▸ AIM OF THE EXERCISE
Where the records below show a line containing "uses banks 4b+h;", start copying; end with the line containing "fires one square", and copy it too.

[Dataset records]

= = = =

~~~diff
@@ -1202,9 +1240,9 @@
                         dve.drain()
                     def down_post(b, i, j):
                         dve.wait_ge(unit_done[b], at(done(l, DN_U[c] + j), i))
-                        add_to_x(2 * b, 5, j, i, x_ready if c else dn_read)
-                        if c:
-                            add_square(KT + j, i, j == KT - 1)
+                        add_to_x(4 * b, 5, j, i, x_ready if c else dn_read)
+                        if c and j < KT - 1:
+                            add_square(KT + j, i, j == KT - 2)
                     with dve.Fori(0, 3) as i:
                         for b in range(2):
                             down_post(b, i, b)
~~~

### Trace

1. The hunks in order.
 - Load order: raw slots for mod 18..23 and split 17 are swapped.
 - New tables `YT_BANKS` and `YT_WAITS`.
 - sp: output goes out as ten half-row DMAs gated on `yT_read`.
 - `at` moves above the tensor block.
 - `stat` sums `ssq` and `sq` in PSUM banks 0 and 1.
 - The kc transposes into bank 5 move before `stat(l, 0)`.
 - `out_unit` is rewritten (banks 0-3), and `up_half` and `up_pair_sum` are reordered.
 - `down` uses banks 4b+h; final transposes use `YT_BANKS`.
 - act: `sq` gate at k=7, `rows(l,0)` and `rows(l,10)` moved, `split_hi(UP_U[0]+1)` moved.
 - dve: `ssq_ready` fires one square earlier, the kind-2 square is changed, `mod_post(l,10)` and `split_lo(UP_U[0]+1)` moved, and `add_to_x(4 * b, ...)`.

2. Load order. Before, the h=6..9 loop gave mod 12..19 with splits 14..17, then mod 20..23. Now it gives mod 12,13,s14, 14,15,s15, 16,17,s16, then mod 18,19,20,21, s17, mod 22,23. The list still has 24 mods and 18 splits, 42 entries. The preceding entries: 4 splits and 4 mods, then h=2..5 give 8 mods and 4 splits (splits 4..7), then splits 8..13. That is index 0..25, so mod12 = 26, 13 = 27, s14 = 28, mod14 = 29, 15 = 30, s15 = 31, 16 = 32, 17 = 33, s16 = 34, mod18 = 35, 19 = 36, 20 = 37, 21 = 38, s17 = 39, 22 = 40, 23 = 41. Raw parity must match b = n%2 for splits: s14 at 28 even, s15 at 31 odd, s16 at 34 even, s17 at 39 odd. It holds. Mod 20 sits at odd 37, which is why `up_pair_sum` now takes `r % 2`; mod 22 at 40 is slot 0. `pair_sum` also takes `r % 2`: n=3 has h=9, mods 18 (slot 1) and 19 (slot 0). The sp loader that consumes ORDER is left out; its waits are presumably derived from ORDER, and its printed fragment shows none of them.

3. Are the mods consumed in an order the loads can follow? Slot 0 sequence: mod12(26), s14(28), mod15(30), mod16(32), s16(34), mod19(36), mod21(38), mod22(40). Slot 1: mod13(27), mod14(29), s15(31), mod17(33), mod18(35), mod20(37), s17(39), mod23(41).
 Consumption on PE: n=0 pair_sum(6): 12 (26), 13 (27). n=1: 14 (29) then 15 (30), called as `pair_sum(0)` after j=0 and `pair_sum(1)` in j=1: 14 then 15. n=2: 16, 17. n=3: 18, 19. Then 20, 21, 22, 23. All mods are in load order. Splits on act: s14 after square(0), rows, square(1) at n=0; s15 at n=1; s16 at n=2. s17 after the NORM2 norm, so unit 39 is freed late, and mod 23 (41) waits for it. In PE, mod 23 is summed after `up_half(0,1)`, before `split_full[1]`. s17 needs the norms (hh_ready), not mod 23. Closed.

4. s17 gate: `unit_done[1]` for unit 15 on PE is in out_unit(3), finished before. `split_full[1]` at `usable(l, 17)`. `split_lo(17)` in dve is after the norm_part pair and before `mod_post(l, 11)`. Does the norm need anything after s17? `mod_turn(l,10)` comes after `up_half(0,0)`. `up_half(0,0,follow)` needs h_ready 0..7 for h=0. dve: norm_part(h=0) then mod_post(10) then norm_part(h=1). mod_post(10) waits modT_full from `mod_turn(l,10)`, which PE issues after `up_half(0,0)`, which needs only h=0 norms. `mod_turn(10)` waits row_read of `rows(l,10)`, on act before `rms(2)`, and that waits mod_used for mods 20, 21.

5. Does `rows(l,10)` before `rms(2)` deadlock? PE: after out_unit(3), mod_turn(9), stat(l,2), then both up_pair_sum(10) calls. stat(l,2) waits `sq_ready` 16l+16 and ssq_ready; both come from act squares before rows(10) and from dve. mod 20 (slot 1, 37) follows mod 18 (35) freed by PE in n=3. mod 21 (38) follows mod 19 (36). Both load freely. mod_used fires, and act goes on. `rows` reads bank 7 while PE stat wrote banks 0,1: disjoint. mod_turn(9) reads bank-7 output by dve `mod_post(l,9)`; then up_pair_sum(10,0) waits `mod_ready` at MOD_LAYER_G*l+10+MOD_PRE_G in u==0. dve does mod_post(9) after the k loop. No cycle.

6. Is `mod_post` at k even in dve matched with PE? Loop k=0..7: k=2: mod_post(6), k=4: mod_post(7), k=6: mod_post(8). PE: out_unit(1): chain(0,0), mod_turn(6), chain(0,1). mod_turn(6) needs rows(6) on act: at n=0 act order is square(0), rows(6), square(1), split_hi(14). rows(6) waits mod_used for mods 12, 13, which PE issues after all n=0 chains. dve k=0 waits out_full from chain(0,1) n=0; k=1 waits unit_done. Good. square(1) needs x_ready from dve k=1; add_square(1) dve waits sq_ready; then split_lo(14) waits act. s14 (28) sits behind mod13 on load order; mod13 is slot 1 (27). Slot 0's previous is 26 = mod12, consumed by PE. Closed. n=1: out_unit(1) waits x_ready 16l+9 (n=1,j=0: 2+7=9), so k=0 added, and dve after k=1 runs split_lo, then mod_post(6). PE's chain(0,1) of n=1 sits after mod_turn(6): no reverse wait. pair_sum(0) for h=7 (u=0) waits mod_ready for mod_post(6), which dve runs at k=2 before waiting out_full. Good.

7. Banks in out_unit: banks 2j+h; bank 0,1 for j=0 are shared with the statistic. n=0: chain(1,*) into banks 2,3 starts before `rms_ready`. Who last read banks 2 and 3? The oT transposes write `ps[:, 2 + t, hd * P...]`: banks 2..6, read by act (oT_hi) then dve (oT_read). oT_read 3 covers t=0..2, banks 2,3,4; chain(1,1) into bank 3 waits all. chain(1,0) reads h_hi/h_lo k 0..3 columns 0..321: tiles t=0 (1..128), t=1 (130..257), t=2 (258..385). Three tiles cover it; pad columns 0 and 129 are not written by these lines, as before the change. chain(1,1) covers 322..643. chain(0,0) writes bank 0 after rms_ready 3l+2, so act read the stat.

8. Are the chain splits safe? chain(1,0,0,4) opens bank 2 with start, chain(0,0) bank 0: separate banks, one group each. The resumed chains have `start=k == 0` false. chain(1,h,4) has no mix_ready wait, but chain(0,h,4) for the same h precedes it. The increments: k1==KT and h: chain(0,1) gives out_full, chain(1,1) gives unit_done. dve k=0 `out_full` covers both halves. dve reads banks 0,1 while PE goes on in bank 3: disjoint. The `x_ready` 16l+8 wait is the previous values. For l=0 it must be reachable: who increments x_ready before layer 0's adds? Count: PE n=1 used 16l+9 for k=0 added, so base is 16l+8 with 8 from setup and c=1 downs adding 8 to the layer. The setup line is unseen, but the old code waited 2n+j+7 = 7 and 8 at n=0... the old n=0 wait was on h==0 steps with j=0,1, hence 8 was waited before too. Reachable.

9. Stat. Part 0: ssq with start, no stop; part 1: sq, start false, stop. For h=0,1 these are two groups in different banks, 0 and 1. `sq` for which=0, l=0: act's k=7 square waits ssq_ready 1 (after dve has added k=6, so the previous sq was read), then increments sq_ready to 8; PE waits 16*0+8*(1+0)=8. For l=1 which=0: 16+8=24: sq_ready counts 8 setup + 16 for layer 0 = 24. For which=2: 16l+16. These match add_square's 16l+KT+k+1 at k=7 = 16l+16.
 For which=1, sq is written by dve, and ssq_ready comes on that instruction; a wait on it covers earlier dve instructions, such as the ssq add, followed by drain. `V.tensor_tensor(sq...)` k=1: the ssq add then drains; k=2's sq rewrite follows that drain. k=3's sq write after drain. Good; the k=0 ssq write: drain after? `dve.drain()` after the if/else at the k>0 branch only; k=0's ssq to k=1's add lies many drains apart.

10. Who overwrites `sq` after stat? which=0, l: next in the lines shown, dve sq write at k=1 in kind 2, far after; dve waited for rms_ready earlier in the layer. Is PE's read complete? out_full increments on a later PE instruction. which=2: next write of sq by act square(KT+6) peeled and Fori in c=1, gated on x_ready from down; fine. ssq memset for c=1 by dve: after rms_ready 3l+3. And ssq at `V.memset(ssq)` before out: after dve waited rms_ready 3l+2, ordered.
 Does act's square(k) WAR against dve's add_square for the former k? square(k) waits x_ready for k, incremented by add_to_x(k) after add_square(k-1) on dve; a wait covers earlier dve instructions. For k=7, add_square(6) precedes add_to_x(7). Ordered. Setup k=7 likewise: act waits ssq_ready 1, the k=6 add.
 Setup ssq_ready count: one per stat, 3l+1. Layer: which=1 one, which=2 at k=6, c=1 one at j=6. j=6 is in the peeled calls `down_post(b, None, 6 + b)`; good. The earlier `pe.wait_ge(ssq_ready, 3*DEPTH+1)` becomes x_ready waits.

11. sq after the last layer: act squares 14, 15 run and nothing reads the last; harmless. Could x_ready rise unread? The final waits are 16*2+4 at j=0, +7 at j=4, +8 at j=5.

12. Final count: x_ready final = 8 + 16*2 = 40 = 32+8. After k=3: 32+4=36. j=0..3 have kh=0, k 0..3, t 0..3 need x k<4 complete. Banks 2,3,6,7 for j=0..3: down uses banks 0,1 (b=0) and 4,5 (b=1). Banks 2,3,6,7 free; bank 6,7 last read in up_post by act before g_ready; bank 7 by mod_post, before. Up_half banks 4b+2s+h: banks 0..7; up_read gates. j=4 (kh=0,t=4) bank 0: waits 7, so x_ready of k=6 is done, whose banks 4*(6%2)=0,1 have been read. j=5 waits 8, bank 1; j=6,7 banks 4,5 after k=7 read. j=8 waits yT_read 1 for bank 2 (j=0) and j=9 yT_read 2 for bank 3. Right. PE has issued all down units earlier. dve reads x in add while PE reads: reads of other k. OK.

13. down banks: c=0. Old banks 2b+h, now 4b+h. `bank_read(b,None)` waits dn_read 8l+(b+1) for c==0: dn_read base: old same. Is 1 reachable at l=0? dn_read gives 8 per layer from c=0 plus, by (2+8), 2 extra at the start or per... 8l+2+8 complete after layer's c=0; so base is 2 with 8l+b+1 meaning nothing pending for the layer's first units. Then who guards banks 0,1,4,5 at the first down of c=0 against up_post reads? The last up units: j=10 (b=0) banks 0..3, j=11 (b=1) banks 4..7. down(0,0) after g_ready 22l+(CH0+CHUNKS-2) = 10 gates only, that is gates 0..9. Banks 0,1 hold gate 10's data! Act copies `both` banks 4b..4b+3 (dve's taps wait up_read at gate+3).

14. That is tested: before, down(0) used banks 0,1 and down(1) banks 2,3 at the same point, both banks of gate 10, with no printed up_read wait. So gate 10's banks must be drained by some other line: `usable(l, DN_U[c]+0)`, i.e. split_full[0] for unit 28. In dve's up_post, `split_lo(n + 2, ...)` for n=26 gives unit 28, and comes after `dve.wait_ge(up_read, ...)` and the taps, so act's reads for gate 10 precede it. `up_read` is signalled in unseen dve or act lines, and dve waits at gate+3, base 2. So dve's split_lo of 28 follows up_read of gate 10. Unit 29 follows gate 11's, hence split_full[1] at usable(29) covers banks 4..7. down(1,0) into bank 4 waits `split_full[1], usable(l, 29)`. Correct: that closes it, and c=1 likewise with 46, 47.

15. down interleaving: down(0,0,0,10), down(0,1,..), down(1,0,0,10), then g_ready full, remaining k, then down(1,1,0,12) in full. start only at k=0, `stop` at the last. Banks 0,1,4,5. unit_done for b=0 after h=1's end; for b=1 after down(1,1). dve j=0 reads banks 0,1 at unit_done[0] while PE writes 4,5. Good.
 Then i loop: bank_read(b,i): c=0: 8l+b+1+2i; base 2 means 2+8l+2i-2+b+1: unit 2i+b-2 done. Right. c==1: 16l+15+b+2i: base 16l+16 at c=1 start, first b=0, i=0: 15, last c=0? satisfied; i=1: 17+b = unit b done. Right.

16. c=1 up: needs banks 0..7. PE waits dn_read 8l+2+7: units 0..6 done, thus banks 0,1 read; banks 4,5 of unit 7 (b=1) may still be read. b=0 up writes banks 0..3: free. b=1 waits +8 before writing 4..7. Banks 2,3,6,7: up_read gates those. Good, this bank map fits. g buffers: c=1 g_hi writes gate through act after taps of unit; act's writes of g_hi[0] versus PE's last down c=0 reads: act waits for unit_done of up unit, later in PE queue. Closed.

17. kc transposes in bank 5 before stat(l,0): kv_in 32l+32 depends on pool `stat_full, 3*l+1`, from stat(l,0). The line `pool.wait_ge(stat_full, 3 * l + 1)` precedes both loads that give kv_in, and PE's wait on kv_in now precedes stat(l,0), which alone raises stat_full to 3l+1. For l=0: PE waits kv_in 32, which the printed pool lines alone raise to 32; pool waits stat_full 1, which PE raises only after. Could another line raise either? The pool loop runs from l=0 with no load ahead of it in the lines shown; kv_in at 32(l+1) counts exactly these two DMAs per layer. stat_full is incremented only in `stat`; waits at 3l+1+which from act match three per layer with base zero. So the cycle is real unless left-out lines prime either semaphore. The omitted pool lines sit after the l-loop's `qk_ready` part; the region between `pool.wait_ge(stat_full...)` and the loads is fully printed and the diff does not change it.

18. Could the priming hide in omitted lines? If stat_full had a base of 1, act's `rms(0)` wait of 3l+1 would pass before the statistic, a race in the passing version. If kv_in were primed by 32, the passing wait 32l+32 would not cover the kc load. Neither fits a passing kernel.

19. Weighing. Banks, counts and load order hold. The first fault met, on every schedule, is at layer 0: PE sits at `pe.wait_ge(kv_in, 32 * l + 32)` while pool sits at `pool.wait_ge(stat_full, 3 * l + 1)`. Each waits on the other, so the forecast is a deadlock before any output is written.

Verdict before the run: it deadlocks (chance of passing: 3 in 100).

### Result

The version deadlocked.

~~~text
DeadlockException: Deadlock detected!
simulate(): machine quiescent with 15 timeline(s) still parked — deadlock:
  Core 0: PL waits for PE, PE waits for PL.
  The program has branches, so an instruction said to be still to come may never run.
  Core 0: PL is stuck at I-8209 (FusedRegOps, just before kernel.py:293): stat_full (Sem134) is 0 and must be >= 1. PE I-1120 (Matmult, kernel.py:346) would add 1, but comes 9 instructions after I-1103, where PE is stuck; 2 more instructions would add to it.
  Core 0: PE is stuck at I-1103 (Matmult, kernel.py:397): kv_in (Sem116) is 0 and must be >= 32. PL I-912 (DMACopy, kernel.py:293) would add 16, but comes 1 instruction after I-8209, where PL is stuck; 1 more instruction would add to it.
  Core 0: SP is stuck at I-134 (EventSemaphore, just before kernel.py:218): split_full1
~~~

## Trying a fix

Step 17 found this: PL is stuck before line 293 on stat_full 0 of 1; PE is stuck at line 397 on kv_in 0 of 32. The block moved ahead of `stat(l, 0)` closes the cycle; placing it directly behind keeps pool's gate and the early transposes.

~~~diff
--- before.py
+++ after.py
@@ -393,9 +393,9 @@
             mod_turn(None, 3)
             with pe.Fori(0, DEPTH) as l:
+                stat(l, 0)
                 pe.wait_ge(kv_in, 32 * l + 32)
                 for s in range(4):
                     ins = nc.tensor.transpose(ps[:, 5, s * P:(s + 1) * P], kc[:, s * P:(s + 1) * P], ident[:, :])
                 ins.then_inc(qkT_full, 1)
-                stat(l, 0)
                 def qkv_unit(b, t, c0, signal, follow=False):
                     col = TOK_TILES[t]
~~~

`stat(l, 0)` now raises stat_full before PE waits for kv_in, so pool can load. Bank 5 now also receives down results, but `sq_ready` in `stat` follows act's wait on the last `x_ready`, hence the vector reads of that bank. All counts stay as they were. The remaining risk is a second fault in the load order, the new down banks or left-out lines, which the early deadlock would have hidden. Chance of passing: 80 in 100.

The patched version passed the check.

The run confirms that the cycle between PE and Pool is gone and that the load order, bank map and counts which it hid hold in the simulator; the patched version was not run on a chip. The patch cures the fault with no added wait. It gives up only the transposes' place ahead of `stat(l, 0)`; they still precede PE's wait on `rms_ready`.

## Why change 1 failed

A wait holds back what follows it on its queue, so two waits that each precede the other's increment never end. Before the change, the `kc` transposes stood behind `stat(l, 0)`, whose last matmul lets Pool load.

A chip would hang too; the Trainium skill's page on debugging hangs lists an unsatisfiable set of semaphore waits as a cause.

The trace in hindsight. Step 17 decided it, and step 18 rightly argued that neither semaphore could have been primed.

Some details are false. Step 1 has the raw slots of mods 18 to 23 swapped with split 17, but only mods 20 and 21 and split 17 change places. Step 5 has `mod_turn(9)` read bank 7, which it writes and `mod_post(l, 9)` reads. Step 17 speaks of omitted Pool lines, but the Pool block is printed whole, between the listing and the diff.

= = = =

▸ ANSWER TO THIS EXERCISE
 - `down` uses banks 4b+h; final transposes use `YT_BANKS`.
 - act: `sq` gate at k=7, `rows(l,0)` and `rows(l,10)` moved, `split_hi(UP_U[0]+1)` moved.
 - dve: `ssq_ready` fires one square earlier, the kind-2 square is changed, `mod_post(l,10)` and `split_lo(UP_U[0]+1)` moved, and `add_to_x(4 * b, ...)`.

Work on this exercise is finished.